▸ **TASK OBJECTIVE**
Whenever the word "startup" appears in a line of the data below, copy that line.

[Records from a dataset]
——————

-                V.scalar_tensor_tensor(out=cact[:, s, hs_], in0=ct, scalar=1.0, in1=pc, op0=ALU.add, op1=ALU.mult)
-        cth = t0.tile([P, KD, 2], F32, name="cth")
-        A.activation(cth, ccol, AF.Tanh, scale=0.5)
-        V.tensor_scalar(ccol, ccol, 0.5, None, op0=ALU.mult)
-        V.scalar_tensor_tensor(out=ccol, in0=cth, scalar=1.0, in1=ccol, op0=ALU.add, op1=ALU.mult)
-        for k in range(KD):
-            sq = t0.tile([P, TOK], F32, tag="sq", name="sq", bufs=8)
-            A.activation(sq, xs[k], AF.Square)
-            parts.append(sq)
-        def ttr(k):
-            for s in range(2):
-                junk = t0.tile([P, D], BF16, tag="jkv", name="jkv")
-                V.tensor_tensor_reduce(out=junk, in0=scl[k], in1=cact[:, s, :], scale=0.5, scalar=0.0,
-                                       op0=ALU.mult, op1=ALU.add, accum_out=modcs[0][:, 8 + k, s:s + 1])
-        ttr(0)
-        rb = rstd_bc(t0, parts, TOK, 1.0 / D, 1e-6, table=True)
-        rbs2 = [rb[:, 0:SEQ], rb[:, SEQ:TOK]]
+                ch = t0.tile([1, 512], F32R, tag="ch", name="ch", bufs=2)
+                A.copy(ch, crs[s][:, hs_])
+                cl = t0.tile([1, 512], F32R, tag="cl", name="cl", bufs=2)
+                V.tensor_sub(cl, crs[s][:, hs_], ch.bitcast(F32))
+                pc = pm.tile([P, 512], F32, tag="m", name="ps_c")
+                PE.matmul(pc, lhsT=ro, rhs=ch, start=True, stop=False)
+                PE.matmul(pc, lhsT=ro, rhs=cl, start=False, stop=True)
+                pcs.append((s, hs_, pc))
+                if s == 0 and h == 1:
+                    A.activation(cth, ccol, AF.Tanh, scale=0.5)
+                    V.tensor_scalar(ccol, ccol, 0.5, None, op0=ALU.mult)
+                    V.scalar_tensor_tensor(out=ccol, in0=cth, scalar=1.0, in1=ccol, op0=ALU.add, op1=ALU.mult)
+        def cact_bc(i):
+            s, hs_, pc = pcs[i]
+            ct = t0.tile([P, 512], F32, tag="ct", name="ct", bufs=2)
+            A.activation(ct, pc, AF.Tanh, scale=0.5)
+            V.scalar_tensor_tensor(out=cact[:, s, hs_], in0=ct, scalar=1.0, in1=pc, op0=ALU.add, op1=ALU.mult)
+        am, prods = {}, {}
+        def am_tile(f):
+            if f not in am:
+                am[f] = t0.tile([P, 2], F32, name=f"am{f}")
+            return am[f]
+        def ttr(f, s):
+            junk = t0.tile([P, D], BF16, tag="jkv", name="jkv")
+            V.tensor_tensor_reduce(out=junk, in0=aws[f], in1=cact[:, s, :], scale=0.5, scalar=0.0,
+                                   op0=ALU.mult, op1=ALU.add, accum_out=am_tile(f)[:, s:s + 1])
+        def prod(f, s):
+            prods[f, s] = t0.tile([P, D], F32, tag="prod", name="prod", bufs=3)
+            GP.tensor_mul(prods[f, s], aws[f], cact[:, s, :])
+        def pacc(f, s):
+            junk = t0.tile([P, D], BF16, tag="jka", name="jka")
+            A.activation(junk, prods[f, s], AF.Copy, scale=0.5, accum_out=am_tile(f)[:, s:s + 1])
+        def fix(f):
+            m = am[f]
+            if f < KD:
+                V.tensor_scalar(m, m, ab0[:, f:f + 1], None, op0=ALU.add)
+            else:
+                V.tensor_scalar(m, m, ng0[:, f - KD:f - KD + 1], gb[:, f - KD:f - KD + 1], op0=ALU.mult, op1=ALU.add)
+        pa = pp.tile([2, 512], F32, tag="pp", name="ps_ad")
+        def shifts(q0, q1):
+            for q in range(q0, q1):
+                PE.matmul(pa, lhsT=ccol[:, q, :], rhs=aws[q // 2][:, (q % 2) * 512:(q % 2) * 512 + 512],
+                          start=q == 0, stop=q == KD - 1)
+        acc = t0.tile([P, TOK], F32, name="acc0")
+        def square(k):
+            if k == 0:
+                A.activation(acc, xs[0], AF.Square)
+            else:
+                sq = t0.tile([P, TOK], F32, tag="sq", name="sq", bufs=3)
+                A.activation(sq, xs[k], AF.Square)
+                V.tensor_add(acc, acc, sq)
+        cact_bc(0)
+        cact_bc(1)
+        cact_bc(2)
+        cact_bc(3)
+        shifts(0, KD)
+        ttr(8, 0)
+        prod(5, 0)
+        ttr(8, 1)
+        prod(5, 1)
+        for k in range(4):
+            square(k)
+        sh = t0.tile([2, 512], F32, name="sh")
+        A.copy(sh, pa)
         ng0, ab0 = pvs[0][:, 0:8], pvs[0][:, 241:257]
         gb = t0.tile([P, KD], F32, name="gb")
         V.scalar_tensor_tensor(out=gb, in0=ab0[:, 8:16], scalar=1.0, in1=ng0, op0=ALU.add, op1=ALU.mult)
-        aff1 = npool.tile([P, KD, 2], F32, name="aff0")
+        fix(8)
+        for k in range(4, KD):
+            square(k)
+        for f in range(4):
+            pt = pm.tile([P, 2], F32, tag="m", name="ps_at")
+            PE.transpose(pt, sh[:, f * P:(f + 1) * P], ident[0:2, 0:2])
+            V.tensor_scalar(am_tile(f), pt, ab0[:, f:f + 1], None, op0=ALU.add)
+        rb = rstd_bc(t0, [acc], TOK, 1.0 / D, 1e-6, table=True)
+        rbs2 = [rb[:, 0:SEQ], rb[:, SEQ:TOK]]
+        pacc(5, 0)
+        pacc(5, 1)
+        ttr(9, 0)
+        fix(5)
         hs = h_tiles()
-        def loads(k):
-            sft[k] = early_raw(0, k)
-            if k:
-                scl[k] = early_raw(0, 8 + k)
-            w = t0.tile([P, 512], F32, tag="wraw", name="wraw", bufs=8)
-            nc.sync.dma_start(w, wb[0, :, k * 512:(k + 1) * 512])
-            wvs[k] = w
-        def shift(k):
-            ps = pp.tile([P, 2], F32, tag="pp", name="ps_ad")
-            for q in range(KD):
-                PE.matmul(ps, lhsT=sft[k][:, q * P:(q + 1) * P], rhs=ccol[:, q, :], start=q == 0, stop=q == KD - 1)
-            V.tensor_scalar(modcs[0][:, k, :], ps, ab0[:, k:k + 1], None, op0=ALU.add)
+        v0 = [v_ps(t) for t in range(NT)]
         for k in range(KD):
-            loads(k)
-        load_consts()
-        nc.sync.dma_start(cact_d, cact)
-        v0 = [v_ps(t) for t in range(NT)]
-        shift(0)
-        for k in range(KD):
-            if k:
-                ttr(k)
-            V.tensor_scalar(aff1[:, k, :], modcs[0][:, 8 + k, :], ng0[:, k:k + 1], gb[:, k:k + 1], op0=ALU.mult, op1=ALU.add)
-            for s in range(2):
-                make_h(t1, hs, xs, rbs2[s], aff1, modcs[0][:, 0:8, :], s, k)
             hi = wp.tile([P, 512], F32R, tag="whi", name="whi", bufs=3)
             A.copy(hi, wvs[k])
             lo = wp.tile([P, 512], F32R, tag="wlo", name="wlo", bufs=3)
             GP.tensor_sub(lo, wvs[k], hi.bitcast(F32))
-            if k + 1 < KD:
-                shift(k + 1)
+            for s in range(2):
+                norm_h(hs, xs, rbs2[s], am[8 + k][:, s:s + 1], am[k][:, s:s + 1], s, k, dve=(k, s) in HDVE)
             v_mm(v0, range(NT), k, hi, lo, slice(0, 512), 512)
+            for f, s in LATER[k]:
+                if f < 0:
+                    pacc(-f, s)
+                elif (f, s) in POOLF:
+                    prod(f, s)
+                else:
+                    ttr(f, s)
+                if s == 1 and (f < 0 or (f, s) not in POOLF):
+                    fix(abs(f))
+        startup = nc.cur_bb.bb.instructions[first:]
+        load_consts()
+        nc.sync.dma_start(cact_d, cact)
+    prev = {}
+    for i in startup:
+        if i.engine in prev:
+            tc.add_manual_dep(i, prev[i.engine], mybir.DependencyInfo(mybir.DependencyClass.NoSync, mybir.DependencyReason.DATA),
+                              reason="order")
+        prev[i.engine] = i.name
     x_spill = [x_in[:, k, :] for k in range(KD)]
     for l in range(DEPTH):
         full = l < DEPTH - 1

——————

▸ **FINAL ANSWER**
+        startup = nc.cur_bb.bb.instructions[first:]
+    for i in startup:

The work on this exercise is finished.